#### Exercise directions:
Scan the data below. Pull out each line where "idxT" occurs.

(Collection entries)

::::::::

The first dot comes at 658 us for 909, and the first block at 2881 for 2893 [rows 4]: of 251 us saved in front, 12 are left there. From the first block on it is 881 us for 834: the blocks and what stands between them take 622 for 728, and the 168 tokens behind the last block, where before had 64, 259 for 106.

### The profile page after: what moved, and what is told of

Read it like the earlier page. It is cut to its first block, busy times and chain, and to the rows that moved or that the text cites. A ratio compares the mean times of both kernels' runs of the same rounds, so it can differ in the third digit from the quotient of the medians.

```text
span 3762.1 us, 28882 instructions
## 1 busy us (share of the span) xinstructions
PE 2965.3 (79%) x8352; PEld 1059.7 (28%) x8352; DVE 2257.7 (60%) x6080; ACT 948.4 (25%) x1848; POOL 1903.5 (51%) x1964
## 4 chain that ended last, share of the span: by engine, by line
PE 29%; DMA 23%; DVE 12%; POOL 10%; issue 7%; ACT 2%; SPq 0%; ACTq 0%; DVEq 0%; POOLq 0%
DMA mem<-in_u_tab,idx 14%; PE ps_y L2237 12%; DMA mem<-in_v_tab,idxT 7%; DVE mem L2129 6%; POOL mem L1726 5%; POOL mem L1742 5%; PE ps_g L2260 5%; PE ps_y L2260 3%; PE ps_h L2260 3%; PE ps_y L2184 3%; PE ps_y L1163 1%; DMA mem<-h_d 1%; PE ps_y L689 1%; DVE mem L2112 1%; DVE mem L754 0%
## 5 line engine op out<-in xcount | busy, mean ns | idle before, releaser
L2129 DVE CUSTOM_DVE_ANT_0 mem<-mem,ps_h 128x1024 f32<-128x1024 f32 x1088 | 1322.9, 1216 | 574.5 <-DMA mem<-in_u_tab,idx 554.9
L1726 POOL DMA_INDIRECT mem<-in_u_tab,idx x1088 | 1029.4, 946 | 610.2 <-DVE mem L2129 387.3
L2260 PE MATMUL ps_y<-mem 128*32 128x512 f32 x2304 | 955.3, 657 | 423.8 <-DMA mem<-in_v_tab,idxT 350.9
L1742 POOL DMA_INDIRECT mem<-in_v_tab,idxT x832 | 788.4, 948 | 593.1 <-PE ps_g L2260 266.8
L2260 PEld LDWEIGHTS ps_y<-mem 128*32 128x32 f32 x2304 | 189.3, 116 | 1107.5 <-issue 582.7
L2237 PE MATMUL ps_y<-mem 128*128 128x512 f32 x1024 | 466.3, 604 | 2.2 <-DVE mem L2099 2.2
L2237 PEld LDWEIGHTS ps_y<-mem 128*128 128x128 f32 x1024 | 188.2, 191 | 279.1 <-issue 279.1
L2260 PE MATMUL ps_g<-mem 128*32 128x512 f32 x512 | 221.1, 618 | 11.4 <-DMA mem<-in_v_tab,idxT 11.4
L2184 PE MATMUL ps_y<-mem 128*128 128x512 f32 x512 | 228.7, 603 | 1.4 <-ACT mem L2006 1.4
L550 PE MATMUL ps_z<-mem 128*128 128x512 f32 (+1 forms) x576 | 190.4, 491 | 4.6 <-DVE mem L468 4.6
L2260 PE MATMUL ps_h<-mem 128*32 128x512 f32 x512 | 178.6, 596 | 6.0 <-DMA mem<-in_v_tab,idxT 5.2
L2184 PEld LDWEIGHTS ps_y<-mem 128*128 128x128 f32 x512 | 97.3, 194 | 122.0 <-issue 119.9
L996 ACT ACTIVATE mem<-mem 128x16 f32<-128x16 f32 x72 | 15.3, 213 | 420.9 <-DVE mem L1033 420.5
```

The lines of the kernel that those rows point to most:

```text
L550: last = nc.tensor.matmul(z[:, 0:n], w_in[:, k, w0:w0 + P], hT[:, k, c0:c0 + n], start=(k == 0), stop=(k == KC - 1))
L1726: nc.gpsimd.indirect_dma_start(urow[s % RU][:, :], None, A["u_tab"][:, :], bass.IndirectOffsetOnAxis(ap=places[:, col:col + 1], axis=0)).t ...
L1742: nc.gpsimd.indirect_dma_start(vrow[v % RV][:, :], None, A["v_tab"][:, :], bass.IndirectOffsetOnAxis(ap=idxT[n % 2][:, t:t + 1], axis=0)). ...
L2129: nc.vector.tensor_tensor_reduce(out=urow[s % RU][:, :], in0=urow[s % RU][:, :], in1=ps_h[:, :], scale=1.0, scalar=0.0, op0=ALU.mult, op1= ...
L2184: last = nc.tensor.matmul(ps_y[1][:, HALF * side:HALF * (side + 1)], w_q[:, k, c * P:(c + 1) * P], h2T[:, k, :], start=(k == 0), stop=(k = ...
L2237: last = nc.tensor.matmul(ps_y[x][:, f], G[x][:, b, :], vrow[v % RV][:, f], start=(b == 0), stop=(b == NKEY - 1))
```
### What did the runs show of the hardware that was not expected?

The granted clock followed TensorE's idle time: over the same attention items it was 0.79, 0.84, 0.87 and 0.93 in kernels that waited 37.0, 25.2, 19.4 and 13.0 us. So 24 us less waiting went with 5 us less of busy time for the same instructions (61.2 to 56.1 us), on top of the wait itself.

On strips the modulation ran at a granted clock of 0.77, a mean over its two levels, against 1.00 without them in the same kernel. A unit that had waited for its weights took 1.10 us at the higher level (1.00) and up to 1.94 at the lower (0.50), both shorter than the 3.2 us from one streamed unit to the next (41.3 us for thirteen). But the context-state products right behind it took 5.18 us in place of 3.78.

::::::::

#### Solution to this exercise:
DMA mem<-in_u_tab,idx 14%; PE ps_y L2237 12%; DMA mem<-in_v_tab,idxT 7%; DVE mem L2129 6%; POOL mem L1726 5%; POOL mem L1742 5%; PE ps_g L2260 5%; PE ps_y L2260 3%; PE ps_h L2260 3%; PE ps_y L2184 3%; PE ps_y L1163 1%; DMA mem<-h_d 1%; PE ps_y L689 1%; DVE mem L2112 1%; DVE mem L754 0%
L2260 PE MATMUL ps_y<-mem 128*32 128x512 f32 x2304 | 955.3, 657 | 423.8 <-DMA mem<-in_v_tab,idxT 350.9
L1742 POOL DMA_INDIRECT mem<-in_v_tab,idxT x832 | 788.4, 948 | 593.1 <-PE ps_g L2260 266.8
L2260 PE MATMUL ps_g<-mem 128*32 128x512 f32 x512 | 221.1, 618 | 11.4 <-DMA mem<-in_v_tab,idxT 11.4
L2260 PE MATMUL ps_h<-mem 128*32 128x512 f32 x512 | 178.6, 596 | 6.0 <-DMA mem<-in_v_tab,idxT 5.2
L1742: nc.gpsimd.indirect_dma_start(vrow[v % RV][:, :], None, A["v_tab"][:, :], bass.IndirectOffsetOnAxis(ap=idxT[n % 2][:, t:t + 1], axis=0)). ...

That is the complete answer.